**What you need to do**
The lines to repeat are those below from the one containing "6. Slots in" down to the one containing "8. The handover", both included; reproduce them exactly and nothing else.

**Collected data entries**
__________
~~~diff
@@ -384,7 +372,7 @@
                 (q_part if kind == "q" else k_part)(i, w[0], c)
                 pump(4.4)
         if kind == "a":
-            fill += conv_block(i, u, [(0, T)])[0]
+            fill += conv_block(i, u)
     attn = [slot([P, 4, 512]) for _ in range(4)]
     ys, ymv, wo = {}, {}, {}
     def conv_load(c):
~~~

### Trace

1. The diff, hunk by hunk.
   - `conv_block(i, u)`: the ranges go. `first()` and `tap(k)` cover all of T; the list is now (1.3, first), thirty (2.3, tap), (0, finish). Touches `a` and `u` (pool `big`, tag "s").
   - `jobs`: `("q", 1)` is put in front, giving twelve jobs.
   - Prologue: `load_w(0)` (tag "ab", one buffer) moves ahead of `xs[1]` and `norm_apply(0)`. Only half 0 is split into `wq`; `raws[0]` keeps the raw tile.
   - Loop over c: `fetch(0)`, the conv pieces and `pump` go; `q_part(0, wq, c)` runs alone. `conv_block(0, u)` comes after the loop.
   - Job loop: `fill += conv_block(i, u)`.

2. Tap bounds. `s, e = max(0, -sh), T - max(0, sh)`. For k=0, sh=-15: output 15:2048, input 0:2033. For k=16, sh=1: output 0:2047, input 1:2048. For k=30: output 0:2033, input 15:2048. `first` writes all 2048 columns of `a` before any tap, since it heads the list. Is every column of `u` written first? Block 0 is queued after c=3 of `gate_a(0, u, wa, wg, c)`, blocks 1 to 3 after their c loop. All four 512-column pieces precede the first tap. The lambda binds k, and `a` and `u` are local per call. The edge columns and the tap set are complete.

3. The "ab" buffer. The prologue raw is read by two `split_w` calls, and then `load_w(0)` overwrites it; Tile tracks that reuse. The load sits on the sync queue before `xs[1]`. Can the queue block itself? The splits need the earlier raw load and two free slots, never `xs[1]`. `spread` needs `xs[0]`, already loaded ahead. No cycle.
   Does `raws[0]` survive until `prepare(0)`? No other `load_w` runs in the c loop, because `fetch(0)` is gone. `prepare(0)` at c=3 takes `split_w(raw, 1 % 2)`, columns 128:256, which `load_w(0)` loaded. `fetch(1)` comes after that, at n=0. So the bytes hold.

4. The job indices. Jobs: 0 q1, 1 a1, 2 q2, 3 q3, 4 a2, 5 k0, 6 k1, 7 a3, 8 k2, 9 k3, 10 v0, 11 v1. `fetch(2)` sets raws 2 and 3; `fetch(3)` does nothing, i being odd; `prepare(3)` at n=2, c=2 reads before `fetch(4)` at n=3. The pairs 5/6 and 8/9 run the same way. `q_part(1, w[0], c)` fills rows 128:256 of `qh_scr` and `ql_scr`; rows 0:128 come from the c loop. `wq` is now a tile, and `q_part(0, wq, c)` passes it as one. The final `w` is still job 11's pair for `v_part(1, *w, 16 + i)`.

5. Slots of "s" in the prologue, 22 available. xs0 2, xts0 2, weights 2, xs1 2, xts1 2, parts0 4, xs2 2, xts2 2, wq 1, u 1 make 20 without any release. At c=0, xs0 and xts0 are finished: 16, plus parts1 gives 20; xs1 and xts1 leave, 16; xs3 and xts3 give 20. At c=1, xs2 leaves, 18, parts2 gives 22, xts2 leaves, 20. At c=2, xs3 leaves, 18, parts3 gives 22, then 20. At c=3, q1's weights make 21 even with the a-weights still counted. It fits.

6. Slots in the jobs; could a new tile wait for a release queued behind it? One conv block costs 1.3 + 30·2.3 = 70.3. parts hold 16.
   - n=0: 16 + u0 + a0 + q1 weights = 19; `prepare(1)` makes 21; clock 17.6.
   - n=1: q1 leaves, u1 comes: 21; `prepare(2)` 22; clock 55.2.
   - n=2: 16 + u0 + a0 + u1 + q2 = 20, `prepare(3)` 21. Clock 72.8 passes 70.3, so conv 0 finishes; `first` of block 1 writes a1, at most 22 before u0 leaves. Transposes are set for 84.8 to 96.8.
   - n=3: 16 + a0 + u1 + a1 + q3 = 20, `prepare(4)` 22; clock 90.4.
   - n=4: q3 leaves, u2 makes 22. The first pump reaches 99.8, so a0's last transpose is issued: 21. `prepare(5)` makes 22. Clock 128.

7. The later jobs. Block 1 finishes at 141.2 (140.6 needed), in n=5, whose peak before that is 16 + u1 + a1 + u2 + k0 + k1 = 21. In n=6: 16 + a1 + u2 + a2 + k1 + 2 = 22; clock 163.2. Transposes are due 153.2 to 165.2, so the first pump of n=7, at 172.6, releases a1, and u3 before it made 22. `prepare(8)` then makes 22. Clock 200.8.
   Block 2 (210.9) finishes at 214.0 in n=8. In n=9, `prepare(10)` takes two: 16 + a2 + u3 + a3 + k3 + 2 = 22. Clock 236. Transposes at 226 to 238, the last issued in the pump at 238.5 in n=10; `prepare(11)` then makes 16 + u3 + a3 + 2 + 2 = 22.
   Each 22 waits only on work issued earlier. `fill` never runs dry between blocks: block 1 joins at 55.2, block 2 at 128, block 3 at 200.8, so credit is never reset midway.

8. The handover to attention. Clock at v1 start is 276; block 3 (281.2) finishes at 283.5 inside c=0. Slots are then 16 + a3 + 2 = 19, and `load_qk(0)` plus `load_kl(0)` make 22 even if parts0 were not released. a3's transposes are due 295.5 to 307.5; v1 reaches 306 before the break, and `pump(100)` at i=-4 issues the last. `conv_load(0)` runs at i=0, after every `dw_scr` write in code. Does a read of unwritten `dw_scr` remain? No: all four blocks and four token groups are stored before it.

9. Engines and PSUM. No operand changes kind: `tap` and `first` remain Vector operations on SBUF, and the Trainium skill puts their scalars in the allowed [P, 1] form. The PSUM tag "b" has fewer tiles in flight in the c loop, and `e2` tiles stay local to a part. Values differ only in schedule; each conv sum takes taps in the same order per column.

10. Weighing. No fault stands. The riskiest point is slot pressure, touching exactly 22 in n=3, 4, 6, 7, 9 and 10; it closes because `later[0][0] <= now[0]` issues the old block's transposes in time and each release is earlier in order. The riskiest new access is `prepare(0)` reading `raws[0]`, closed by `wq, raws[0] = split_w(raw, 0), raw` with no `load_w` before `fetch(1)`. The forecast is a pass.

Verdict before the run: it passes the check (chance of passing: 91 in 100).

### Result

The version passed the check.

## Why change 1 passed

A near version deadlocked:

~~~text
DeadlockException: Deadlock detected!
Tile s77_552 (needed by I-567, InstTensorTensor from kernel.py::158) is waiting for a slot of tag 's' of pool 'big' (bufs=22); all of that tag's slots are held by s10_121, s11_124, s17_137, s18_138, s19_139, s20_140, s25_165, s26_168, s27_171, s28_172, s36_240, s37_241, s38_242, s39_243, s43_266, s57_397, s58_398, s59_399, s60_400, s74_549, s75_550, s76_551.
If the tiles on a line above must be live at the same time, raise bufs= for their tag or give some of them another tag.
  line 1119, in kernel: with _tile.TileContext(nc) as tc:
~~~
__________
**Exercise answer**
6. Slots in the jobs; could a new tile wait for a release queued behind it? One conv block costs 1.3 + 30·2.3 = 70.3. parts hold 16.
   - n=0: 16 + u0 + a0 + q1 weights = 19; `prepare(1)` makes 21; clock 17.6.
   - n=1: q1 leaves, u1 comes: 21; `prepare(2)` 22; clock 55.2.
   - n=2: 16 + u0 + a0 + u1 + q2 = 20, `prepare(3)` 21. Clock 72.8 passes 70.3, so conv 0 finishes; `first` of block 1 writes a1, at most 22 before u0 leaves. Transposes are set for 84.8 to 96.8.
   - n=3: 16 + a0 + u1 + a1 + q3 = 20, `prepare(4)` 22; clock 90.4.
   - n=4: q3 leaves, u2 makes 22. The first pump reaches 99.8, so a0's last transpose is issued: 21. `prepare(5)` makes 22. Clock 128.

7. The later jobs. Block 1 finishes at 141.2 (140.6 needed), in n=5, whose peak before that is 16 + u1 + a1 + u2 + k0 + k1 = 21. In n=6: 16 + a1 + u2 + a2 + k1 + 2 = 22; clock 163.2. Transposes are due 153.2 to 165.2, so the first pump of n=7, at 172.6, releases a1, and u3 before it made 22. `prepare(8)` then makes 22. Clock 200.8.
   Block 2 (210.9) finishes at 214.0 in n=8. In n=9, `prepare(10)` takes two: 16 + a2 + u3 + a3 + k3 + 2 = 22. Clock 236. Transposes at 226 to 238, the last issued in the pump at 238.5 in n=10; `prepare(11)` then makes 16 + u3 + a3 + 2 + 2 = 22.
   Each 22 waits only on work issued earlier. `fill` never runs dry between blocks: block 1 joins at 55.2, block 2 at 128, block 3 at 200.8, so credit is never reset midway.

8. The handover to attention. Clock at v1 start is 276; block 3 (281.2) finishes at 283.5 inside c=0. Slots are then 16 + a3 + 2 = 19, and `load_qk(0)` plus `load_kl(0)` make 22 even if parts0 were not released. a3's transposes are due 295.5 to 307.5; v1 reaches 306 before the break, and `pump(100)` at i=-4 issues the last. `conv_load(0)` runs at i=0, after every `dw_scr` write in code. Does a read of unwritten `dw_scr` remain? No: all four blocks and four token groups are stored before it.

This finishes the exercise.